■ WHAT IS BEING ASKED
When a line of the entries contains the word "goes", report that line.
┄┄┄┄┄┄┄┄┄┄
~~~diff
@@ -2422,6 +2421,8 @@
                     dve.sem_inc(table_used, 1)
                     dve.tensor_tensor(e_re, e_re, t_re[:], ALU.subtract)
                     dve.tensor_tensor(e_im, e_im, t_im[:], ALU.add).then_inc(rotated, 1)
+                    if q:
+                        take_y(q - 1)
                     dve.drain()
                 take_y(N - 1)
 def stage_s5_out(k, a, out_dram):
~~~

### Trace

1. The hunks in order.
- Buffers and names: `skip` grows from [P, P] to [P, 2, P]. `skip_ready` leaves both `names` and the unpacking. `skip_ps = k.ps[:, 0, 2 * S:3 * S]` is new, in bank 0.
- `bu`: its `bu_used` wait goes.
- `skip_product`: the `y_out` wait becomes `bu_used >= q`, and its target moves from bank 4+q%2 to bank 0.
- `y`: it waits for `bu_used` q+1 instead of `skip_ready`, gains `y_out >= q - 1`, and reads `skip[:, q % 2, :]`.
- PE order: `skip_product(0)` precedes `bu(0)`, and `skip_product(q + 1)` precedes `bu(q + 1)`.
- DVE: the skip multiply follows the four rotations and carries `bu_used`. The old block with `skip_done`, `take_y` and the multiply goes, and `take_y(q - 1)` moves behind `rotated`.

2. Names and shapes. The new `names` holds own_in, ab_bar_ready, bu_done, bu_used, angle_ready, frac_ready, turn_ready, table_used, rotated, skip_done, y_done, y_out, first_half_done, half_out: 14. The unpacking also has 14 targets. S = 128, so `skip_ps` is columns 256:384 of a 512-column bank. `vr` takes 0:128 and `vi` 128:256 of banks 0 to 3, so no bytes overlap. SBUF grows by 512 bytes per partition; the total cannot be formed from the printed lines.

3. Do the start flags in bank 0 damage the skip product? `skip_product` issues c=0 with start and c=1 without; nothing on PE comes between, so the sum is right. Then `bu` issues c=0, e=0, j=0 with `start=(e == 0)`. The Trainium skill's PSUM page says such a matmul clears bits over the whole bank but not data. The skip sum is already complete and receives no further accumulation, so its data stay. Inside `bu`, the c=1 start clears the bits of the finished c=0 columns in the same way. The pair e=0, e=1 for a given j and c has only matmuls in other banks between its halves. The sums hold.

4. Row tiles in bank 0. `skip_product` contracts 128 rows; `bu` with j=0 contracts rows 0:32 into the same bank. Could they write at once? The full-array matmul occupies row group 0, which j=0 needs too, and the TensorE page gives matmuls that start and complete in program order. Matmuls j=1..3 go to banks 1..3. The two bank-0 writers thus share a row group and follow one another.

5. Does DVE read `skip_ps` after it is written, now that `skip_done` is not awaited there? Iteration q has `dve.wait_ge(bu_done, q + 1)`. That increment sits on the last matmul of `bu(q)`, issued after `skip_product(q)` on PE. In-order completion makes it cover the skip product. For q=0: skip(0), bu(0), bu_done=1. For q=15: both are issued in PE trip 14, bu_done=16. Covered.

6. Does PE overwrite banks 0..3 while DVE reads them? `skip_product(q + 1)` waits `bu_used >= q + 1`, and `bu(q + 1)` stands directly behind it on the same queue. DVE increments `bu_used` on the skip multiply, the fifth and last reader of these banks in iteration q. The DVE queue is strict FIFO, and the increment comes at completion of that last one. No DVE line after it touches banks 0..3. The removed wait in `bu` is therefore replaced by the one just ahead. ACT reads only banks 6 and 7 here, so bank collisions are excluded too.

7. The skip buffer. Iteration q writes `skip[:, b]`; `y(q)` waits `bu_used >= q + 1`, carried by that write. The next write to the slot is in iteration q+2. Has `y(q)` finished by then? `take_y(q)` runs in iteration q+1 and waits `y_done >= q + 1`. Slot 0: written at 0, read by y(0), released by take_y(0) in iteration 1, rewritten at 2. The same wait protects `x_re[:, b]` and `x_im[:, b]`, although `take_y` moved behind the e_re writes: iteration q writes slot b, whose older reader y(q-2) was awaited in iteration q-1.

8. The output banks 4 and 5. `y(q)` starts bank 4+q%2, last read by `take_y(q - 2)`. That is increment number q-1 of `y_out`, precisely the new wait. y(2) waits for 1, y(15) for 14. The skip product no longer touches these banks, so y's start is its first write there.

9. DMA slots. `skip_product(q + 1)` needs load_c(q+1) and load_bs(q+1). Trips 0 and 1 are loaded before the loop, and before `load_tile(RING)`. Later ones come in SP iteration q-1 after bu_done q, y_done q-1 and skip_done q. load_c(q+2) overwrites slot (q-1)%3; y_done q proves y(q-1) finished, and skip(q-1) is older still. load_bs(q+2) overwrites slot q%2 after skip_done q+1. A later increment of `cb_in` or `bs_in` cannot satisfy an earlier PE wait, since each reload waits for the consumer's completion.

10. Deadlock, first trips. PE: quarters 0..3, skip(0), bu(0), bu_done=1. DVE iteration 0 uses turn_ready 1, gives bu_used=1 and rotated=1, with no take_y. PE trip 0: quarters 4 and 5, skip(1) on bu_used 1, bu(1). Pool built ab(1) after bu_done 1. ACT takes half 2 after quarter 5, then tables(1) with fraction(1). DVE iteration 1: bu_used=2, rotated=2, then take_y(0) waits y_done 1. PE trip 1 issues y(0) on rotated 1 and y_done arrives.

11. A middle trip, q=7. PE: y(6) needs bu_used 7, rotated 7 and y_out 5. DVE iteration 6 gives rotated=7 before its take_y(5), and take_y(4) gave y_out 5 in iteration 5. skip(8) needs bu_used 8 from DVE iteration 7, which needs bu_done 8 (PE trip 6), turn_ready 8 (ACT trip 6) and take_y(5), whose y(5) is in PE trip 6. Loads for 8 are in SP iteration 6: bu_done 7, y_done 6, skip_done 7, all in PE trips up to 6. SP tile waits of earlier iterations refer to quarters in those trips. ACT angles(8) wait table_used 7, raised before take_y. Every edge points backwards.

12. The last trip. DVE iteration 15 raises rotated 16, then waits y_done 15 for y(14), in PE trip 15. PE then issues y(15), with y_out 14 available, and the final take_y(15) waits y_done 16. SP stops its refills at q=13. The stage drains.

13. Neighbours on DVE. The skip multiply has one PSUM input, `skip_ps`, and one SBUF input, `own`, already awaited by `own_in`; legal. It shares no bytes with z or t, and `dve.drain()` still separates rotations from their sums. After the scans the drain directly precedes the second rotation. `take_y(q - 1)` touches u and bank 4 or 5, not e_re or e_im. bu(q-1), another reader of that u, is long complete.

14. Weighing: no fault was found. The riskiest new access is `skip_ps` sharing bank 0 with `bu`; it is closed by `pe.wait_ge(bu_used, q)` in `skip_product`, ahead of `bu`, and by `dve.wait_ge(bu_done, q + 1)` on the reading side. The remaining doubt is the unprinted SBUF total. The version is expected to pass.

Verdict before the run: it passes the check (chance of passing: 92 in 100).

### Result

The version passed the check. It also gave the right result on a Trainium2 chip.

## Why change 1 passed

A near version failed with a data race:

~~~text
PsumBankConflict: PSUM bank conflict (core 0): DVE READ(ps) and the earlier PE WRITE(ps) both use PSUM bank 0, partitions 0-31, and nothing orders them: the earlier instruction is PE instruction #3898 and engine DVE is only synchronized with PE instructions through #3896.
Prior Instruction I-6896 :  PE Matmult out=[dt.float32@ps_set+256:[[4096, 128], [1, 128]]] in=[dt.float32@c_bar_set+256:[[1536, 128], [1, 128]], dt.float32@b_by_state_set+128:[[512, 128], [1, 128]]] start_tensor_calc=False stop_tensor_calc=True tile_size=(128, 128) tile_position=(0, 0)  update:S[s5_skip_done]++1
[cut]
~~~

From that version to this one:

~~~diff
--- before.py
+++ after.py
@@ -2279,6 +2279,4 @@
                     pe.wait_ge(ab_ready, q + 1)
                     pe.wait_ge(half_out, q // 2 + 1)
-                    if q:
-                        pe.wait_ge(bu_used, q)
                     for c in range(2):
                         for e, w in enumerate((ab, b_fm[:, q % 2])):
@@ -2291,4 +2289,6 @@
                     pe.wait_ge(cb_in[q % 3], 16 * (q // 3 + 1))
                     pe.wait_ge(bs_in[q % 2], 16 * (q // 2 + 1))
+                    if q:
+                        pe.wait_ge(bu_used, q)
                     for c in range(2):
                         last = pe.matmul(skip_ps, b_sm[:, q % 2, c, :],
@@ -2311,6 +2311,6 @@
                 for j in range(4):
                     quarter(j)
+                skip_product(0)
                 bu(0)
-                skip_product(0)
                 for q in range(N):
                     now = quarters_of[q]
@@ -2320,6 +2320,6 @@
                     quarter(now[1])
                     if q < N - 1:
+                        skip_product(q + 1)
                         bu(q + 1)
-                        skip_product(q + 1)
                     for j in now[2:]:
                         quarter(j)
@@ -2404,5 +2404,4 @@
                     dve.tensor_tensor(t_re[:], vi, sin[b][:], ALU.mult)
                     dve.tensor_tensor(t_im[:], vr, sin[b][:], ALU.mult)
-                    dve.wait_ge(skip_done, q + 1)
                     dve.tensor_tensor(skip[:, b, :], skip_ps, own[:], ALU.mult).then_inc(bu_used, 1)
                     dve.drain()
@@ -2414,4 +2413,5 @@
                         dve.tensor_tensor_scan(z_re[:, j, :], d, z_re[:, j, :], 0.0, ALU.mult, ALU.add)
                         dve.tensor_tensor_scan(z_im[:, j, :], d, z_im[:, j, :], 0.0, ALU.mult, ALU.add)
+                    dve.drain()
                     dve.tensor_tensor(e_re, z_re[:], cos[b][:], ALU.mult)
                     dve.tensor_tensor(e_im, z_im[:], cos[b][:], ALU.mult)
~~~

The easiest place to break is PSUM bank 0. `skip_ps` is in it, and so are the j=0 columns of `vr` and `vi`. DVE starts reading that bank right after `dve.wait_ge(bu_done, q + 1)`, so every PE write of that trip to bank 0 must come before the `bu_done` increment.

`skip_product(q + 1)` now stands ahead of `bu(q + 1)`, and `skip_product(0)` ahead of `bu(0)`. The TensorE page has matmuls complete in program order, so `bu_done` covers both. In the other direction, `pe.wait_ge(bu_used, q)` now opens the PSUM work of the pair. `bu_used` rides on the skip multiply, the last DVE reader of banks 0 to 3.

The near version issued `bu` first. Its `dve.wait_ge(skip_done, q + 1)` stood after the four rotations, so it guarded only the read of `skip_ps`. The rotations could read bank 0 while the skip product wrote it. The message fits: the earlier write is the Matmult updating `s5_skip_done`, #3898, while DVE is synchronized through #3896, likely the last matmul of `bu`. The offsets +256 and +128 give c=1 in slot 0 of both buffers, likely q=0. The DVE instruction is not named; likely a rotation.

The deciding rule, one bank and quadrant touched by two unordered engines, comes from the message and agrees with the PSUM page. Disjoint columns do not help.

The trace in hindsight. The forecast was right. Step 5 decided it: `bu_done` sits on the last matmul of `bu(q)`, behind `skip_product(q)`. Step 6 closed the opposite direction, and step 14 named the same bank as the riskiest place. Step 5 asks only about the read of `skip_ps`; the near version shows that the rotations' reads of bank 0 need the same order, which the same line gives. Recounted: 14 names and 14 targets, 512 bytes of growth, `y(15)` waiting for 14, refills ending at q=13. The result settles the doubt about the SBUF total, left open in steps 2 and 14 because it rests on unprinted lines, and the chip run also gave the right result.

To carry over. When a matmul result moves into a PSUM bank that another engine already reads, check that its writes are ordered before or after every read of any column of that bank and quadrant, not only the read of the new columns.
┄┄┄┄┄┄┄┄┄┄
■ SOLUTION BELOW
- `bu`: its `bu_used` wait goes.
- DVE: the skip multiply follows the four rotations and carries `bu_used`. The old block with `skip_done`, `take_y` and the multiply goes, and `take_y(q - 1)` moves behind `rotated`.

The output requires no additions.